**What needs to be done**
Print the listing below exactly as written.

**Data for the task**
◇ ◇ ◇ ◇
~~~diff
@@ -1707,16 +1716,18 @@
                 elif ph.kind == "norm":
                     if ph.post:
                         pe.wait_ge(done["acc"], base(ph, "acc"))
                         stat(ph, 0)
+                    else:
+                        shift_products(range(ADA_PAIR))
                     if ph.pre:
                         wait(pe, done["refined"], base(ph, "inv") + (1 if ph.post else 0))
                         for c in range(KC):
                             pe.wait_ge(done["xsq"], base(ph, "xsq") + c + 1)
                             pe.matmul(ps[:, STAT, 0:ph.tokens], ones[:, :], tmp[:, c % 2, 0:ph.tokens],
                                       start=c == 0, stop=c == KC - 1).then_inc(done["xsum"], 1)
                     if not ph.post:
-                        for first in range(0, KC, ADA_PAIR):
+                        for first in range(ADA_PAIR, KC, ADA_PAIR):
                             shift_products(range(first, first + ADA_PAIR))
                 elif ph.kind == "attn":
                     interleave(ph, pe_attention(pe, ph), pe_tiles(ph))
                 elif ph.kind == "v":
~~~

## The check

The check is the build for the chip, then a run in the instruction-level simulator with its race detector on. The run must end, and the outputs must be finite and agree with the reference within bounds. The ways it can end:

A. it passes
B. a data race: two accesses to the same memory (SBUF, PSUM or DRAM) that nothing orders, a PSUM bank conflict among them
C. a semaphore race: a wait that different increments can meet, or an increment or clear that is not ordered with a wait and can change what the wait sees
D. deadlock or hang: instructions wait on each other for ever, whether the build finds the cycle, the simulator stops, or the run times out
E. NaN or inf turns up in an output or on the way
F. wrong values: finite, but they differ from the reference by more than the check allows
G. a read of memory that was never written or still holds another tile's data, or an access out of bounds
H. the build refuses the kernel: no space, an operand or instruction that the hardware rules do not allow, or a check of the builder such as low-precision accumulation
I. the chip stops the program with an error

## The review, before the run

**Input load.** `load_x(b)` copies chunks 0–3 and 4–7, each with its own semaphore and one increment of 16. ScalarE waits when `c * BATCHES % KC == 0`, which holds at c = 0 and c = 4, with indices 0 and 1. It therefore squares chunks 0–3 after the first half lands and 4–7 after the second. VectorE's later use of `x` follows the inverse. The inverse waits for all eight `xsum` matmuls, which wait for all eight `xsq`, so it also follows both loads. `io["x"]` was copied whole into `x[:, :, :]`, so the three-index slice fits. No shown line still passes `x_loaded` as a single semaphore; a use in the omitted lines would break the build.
◇ ◇ ◇ ◇
**Response for this exercise**
~~~diff
@@ -1707,16 +1716,18 @@
                 elif ph.kind == "norm":
                     if ph.post:
                         pe.wait_ge(done["acc"], base(ph, "acc"))
                         stat(ph, 0)
+                    else:
+                        shift_products(range(ADA_PAIR))
                     if ph.pre:
                         wait(pe, done["refined"], base(ph, "inv") + (1 if ph.post else 0))
                         for c in range(KC):
                             pe.wait_ge(done["xsq"], base(ph, "xsq") + c + 1)
                             pe.matmul(ps[:, STAT, 0:ph.tokens], ones[:, :], tmp[:, c % 2, 0:ph.tokens],
                                       start=c == 0, stop=c == KC - 1).then_inc(done["xsum"], 1)
                     if not ph.post:
-                        for first in range(0, KC, ADA_PAIR):
+                        for first in range(ADA_PAIR, KC, ADA_PAIR):
                             shift_products(range(first, first + ADA_PAIR))
                 elif ph.kind == "attn":
                     interleave(ph, pe_attention(pe, ph), pe_tiles(ph))
                 elif ph.kind == "v":
~~~

## The check

The check is the build for the chip, then a run in the instruction-level simulator with its race detector on. The run must end, and the outputs must be finite and agree with the reference within bounds. The ways it can end:

A. it passes
B. a data race: two accesses to the same memory (SBUF, PSUM or DRAM) that nothing orders, a PSUM bank conflict among them
C. a semaphore race: a wait that different increments can meet, or an increment or clear that is not ordered with a wait and can change what the wait sees
D. deadlock or hang: instructions wait on each other for ever, whether the build finds the cycle, the simulator stops, or the run times out
E. NaN or inf turns up in an output or on the way
F. wrong values: finite, but they differ from the reference by more than the check allows
G. a read of memory that was never written or still holds another tile's data, or an access out of bounds
H. the build refuses the kernel: no space, an operand or instruction that the hardware rules do not allow, or a check of the builder such as low-precision accumulation
I. the chip stops the program with an error

## The review, before the run

**Input load.** `load_x(b)` copies chunks 0–3 and 4–7, each with its own semaphore and one increment of 16. ScalarE waits when `c * BATCHES % KC == 0`, which holds at c = 0 and c = 4, with indices 0 and 1. It therefore squares chunks 0–3 after the first half lands and 4–7 after the second. VectorE's later use of `x` follows the inverse. The inverse waits for all eight `xsum` matmuls, which wait for all eight `xsq`, so it also follows both loads. `io["x"]` was copied whole into `x[:, :, :]`, so the three-index slice fits. No shown line still passes `x_loaded` as a single semaphore; a use in the omitted lines would break the build.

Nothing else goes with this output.